→ **REQUIREMENT**:
The answer must be every line from the entries below that includes "unsqueeze".

[Data entries]
Start of Block

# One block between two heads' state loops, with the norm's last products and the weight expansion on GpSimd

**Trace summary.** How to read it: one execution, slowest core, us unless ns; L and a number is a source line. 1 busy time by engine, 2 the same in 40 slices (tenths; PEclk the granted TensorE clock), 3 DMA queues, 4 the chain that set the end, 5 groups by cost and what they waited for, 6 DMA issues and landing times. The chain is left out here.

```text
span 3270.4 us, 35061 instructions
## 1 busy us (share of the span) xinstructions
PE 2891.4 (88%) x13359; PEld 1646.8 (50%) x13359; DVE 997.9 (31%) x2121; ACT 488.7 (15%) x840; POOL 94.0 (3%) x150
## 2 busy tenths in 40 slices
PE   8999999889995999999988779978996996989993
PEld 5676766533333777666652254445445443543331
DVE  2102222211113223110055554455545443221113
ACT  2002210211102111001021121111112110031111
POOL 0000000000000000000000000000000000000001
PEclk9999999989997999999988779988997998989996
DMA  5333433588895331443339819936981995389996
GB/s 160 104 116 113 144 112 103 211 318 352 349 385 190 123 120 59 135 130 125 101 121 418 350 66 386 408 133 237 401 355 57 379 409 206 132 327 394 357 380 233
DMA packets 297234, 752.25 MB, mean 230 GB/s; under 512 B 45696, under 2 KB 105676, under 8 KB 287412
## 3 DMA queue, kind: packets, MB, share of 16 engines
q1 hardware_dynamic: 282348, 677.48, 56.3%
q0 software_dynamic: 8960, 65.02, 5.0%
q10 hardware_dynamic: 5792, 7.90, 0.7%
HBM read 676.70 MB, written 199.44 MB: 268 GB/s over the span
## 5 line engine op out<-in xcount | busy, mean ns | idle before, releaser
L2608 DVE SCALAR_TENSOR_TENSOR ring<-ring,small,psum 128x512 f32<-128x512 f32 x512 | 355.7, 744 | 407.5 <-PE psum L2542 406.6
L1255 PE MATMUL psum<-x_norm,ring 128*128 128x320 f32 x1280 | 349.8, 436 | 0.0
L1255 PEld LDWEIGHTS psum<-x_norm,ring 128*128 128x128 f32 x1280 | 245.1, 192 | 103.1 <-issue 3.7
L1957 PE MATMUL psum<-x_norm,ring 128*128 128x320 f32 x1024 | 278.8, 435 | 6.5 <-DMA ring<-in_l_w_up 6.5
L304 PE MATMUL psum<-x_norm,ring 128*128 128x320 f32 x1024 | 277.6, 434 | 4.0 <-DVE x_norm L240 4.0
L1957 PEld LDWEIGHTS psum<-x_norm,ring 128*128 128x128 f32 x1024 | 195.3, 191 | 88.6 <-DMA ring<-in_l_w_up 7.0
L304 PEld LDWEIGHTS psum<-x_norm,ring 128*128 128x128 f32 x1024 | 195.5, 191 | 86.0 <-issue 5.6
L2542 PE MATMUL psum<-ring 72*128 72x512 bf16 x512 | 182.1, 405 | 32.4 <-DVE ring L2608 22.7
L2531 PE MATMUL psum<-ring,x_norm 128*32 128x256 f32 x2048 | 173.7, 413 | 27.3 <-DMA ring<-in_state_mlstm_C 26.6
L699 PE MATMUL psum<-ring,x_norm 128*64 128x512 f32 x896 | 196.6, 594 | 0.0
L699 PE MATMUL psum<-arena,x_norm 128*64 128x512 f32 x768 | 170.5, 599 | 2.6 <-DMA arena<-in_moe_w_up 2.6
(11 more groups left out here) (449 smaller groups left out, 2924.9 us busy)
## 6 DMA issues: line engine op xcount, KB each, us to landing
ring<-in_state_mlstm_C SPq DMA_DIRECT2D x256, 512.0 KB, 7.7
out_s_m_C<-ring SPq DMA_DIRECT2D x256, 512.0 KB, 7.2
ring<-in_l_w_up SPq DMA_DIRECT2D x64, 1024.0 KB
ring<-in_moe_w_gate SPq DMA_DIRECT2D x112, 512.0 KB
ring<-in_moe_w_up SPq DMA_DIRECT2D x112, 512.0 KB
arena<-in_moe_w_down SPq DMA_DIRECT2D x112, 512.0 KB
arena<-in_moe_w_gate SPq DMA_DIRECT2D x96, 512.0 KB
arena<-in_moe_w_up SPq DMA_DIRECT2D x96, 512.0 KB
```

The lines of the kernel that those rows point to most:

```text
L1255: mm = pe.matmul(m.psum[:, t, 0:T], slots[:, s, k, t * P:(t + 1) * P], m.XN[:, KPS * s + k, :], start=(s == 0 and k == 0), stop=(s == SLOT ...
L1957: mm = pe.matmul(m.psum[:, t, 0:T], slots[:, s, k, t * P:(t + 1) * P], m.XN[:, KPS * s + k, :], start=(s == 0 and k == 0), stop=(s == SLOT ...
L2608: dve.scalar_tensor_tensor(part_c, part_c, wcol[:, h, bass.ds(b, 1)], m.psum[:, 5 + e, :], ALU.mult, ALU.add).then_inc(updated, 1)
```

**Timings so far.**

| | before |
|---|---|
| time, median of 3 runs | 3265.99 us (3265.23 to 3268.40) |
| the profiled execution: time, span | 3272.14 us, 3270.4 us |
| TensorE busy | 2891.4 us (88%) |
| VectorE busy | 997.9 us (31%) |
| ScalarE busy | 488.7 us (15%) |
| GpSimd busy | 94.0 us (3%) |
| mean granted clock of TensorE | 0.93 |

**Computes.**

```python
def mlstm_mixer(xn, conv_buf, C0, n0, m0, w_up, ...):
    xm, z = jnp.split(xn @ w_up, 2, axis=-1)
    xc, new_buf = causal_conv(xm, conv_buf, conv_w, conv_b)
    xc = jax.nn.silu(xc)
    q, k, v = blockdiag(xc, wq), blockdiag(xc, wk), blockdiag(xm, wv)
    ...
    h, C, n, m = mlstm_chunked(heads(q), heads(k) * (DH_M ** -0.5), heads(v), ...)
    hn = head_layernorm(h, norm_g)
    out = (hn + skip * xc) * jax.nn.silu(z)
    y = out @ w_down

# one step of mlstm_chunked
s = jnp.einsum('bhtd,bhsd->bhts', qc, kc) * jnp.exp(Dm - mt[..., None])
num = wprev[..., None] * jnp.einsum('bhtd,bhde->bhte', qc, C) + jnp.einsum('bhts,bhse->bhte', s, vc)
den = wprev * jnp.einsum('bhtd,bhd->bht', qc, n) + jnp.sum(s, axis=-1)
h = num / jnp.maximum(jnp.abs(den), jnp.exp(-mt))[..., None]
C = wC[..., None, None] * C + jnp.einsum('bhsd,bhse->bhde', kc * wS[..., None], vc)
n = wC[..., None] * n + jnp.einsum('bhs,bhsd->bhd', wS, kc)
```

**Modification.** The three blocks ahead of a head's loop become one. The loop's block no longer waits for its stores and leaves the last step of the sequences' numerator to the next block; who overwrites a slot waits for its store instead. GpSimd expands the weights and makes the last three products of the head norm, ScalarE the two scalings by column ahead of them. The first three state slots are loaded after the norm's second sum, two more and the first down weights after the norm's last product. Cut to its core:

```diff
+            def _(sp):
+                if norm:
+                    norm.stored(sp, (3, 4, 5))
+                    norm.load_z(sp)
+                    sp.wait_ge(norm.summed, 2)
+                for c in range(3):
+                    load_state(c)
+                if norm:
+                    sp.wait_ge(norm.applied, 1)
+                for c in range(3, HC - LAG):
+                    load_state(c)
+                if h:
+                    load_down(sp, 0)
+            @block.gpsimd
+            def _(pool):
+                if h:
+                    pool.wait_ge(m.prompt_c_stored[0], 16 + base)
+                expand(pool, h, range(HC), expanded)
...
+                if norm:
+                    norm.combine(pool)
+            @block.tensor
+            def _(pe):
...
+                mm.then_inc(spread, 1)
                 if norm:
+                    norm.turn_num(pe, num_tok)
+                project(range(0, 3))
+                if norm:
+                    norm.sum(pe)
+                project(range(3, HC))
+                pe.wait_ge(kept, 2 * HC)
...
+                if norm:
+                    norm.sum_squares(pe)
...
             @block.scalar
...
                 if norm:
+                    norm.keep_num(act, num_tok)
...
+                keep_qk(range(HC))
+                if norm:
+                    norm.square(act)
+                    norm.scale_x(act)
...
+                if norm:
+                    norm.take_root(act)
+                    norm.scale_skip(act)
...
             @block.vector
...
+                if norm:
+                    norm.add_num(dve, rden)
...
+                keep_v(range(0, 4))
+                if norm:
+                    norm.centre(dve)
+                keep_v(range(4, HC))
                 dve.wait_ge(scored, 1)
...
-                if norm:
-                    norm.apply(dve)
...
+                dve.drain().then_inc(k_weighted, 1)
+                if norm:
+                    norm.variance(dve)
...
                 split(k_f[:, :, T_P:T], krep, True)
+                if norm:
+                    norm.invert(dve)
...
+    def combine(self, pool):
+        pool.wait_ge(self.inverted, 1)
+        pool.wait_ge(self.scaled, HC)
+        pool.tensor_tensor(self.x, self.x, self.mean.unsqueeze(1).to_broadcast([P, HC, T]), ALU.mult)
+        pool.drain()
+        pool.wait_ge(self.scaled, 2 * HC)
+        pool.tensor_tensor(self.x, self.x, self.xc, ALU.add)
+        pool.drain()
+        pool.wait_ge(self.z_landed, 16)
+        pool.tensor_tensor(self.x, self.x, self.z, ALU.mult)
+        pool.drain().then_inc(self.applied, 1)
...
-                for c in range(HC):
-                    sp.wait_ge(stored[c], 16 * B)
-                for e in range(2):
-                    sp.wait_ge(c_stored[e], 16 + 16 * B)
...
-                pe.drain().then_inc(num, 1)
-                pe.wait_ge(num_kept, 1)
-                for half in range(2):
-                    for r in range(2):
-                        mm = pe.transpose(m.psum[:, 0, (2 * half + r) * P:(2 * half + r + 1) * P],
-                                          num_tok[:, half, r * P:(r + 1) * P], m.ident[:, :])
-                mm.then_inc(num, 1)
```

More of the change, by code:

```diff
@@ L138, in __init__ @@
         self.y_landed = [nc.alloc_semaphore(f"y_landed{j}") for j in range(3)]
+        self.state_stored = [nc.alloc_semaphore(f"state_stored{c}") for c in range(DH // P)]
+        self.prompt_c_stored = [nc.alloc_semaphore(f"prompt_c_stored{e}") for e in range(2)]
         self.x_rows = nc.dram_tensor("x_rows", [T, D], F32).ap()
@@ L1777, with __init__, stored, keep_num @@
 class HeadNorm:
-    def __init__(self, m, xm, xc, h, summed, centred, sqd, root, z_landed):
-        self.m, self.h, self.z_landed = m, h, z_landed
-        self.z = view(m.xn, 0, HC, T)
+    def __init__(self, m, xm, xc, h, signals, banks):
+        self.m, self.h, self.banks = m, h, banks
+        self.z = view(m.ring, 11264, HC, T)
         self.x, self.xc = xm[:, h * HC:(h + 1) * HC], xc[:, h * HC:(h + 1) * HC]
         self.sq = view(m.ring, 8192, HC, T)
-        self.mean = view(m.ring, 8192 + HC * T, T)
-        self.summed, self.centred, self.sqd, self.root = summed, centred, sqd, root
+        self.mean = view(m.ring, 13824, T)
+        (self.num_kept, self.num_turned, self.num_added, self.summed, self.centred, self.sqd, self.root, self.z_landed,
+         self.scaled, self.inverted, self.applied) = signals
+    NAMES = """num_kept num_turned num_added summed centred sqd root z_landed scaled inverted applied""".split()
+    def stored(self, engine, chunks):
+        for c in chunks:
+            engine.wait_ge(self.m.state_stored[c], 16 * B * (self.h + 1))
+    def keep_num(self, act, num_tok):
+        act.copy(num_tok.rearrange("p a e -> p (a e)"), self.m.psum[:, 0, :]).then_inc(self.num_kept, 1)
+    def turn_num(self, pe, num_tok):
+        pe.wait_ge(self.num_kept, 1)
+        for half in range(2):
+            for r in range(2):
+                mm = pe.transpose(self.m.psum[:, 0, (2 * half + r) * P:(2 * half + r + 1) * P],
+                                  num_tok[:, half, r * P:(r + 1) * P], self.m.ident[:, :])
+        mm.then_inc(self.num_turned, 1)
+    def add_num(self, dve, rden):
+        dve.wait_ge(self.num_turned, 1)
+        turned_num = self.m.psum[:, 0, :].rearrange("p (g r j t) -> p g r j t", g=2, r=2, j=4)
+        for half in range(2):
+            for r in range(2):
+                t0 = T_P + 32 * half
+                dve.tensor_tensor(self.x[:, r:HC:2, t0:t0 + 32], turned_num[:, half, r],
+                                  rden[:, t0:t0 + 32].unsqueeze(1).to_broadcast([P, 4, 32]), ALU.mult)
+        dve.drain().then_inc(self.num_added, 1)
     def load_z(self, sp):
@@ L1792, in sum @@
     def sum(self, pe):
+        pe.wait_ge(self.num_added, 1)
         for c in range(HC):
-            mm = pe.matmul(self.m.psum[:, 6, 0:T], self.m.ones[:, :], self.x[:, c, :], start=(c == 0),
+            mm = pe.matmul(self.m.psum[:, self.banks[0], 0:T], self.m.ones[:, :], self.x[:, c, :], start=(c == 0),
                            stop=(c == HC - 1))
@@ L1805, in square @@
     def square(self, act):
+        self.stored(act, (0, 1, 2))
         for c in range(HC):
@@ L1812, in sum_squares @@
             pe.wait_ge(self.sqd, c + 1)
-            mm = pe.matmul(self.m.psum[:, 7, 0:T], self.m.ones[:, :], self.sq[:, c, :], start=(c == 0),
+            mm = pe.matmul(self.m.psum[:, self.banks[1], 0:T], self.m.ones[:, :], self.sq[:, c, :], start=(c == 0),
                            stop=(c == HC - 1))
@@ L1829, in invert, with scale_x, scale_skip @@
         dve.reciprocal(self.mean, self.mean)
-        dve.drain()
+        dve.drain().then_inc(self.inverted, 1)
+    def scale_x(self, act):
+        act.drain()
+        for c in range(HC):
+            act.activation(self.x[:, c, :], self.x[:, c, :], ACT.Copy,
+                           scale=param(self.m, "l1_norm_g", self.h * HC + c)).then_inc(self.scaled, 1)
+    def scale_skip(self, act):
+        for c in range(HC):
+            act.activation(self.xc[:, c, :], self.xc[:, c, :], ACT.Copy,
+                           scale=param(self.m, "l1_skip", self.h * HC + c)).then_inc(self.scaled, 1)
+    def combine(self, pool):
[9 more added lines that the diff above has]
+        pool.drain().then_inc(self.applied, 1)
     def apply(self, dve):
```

End of Block

→ **ANSWER SECTION**:
+        pool.tensor_tensor(self.x, self.x, self.mean.unsqueeze(1).to_broadcast([P, HC, T]), ALU.mult)
+                                  rden[:, t0:t0 + 32].unsqueeze(1).to_broadcast([P, 4, 32]), ALU.mult)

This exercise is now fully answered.